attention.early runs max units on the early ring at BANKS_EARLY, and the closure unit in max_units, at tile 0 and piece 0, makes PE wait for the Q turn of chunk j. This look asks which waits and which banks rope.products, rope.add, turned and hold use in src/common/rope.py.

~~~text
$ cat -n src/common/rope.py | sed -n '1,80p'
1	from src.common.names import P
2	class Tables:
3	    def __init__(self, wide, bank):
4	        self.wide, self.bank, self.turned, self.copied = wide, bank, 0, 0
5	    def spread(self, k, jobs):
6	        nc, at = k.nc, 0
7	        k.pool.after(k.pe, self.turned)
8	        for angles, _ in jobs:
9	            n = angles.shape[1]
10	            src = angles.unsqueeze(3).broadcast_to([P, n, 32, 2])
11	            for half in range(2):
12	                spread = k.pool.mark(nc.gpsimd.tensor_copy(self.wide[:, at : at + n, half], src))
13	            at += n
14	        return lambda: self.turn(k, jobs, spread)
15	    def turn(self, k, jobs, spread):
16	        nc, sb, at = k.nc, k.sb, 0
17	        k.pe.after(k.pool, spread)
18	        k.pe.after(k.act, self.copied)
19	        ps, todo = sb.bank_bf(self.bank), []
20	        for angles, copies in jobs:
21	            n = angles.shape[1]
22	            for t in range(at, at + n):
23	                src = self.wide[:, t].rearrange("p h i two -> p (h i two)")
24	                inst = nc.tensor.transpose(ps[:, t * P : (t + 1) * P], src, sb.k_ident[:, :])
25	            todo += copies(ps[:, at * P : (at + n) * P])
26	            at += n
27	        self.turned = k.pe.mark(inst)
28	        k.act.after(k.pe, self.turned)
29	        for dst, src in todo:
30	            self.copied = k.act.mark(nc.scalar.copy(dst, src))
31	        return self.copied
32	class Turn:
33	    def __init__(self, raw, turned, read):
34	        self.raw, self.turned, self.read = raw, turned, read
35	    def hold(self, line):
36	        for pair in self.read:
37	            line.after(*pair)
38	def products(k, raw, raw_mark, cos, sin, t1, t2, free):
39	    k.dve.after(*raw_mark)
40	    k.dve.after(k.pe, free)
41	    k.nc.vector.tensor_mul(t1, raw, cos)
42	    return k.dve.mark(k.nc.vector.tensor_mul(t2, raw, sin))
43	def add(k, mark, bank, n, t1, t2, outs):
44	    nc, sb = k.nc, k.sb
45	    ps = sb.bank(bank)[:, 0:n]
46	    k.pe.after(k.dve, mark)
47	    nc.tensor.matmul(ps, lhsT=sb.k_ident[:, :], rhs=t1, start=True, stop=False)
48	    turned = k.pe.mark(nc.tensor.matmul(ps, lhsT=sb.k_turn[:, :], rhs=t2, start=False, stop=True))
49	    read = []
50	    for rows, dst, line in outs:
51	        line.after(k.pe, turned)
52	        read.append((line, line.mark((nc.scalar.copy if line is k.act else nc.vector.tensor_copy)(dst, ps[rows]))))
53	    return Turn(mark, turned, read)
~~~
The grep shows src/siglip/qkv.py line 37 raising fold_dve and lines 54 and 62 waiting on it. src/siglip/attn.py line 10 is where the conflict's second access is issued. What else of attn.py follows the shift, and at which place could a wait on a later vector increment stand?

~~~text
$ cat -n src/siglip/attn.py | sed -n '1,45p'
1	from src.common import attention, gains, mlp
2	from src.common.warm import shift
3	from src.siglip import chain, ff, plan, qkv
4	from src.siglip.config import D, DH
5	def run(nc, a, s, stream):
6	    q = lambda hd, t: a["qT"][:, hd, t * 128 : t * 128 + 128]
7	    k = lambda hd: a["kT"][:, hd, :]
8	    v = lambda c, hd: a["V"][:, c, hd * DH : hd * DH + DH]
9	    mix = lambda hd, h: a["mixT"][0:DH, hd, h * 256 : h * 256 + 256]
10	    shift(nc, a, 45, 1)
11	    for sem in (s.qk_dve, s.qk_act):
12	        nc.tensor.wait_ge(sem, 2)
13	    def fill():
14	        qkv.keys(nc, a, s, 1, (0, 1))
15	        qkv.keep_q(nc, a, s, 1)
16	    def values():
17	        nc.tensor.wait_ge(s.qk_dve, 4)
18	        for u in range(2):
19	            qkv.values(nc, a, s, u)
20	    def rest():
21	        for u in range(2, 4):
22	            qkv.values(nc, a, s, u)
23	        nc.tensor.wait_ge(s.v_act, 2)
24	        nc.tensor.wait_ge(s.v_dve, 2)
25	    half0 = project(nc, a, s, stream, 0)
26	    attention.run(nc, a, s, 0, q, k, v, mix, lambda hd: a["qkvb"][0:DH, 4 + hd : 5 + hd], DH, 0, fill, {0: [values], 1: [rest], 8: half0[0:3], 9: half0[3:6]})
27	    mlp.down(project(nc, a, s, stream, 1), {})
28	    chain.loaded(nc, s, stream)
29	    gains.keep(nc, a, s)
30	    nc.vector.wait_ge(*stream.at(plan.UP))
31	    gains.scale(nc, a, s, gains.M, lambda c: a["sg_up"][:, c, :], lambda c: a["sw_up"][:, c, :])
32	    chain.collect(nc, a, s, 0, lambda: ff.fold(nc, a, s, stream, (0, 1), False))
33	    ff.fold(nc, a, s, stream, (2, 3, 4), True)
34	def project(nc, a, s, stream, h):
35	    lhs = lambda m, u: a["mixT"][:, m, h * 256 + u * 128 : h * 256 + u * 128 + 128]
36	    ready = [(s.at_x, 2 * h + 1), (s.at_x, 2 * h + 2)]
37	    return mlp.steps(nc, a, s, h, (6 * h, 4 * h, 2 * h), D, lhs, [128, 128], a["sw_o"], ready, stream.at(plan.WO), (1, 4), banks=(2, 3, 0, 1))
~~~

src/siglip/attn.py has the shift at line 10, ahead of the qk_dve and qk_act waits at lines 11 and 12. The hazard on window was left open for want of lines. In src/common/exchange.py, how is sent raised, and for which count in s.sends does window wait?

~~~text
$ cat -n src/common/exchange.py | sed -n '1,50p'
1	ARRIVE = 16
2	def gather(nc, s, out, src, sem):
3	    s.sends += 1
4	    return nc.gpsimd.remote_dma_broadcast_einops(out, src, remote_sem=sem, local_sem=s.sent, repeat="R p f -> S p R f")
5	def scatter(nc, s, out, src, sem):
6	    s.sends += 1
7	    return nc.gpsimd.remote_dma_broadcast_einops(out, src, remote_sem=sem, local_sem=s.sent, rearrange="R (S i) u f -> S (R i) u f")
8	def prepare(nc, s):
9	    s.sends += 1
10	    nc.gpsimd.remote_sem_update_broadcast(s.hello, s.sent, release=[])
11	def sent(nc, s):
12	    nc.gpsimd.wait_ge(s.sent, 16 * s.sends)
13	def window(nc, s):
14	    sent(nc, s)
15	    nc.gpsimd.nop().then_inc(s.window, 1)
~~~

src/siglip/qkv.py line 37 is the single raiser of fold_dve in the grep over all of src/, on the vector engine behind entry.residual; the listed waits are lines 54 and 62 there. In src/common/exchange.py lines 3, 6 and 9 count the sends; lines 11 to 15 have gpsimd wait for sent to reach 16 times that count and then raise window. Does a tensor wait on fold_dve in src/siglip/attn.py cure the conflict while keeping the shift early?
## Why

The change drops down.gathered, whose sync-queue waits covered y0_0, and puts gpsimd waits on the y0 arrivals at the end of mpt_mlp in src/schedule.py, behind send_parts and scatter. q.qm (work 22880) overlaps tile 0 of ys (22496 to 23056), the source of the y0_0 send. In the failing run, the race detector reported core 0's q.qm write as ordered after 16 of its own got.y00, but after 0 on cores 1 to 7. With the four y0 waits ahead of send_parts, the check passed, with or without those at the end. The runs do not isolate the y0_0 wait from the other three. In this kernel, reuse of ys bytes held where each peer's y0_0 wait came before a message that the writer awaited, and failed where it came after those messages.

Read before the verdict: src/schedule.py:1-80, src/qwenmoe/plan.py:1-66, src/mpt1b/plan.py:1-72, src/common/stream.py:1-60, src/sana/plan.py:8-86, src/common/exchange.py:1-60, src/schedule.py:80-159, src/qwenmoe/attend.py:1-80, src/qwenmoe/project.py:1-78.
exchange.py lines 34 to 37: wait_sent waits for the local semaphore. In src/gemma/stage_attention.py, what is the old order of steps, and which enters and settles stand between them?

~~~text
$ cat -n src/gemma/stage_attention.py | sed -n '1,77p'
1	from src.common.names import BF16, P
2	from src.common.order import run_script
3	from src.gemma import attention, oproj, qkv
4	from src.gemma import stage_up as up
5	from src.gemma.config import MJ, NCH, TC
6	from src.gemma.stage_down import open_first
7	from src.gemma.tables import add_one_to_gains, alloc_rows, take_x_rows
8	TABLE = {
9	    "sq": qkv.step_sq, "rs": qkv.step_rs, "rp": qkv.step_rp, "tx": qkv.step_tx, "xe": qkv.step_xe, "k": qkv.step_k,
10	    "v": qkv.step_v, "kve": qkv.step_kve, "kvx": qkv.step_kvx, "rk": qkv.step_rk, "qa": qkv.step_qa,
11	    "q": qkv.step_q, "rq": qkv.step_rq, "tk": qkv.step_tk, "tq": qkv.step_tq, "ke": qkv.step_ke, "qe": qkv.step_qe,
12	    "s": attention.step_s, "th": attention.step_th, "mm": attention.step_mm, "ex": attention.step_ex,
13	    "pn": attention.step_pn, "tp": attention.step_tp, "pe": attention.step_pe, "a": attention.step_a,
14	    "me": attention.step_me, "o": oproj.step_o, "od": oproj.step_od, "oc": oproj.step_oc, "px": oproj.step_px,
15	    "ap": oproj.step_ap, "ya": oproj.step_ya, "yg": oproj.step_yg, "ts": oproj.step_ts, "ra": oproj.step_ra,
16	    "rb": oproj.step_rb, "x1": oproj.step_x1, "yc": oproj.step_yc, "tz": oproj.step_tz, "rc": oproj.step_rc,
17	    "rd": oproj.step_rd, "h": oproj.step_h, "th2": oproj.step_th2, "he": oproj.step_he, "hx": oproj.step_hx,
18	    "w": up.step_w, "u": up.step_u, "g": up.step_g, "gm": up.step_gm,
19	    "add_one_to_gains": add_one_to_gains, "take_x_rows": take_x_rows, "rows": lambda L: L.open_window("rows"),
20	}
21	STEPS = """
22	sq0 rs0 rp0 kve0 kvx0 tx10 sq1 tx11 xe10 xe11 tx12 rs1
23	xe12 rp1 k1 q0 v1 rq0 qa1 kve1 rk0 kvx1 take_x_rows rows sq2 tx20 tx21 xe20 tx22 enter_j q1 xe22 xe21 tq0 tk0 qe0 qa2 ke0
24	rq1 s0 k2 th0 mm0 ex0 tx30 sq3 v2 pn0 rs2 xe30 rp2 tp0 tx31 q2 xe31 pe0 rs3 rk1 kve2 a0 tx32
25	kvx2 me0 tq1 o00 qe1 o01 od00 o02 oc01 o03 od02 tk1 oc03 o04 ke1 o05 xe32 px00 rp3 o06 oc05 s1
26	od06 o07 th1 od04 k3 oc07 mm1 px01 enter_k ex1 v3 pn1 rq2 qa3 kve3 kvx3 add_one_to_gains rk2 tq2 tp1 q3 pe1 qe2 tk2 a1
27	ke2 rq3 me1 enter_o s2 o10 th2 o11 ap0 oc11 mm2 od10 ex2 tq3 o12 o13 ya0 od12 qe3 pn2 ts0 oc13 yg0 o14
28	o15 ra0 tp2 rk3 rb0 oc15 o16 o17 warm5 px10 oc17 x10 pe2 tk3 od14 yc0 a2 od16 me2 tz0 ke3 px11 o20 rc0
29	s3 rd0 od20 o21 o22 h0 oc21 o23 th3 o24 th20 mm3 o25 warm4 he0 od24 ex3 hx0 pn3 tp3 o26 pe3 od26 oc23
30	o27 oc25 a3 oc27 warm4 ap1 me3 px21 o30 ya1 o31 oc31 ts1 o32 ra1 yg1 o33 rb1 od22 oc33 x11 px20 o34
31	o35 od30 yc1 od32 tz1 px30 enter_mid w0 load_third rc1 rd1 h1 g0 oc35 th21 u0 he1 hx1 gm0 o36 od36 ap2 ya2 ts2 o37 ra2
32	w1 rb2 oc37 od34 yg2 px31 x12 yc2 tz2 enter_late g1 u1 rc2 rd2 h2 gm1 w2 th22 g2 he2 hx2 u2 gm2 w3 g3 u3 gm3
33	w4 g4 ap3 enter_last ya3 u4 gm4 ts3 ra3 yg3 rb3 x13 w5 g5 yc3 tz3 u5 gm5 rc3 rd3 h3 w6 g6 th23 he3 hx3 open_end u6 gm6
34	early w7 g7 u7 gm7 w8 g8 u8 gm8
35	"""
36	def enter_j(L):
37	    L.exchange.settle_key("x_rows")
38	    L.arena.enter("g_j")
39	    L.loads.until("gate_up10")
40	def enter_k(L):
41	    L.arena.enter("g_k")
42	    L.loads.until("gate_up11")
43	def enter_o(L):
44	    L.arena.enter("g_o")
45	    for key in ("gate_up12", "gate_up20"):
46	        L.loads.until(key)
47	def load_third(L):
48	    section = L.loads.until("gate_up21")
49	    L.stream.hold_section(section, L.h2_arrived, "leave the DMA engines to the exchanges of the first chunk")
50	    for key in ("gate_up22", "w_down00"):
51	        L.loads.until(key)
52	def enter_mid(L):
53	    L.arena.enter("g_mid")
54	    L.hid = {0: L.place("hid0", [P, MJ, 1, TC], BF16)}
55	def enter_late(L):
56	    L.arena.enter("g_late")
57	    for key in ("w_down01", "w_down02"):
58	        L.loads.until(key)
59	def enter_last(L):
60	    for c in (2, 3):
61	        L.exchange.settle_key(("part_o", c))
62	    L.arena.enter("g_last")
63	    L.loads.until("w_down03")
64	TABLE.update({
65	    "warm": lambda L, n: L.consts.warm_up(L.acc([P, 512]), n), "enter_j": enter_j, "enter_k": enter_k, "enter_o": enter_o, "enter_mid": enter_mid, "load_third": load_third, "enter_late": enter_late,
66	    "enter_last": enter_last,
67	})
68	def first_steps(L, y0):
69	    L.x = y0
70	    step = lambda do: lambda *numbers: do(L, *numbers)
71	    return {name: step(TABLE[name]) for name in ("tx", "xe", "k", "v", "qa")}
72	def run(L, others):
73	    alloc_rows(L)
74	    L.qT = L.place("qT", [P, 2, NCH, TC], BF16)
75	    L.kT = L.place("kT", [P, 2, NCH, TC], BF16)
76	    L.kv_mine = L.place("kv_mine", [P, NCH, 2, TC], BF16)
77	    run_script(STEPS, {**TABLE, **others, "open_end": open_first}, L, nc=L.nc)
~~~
━━━━━━━━━━━━━━━━━━━━━━━━━━━━━━
Would you copy, word for word, only the lines from the start of the listing to the one that contains "at = k.nc, 0", both included?

attention.early runs max units on the early ring at BANKS_EARLY, and the closure unit in max_units, at tile 0 and piece 0, makes PE wait for the Q turn of chunk j. This look asks which waits and which banks rope.products, rope.add, turned and hold use in src/common/rope.py.

~~~text
$ cat -n src/common/rope.py | sed -n '1,80p'
1	from src.common.names import P
2	class Tables:
3	    def __init__(self, wide, bank):
4	        self.wide, self.bank, self.turned, self.copied = wide, bank, 0, 0
5	    def spread(self, k, jobs):
6	        nc, at = k.nc, 0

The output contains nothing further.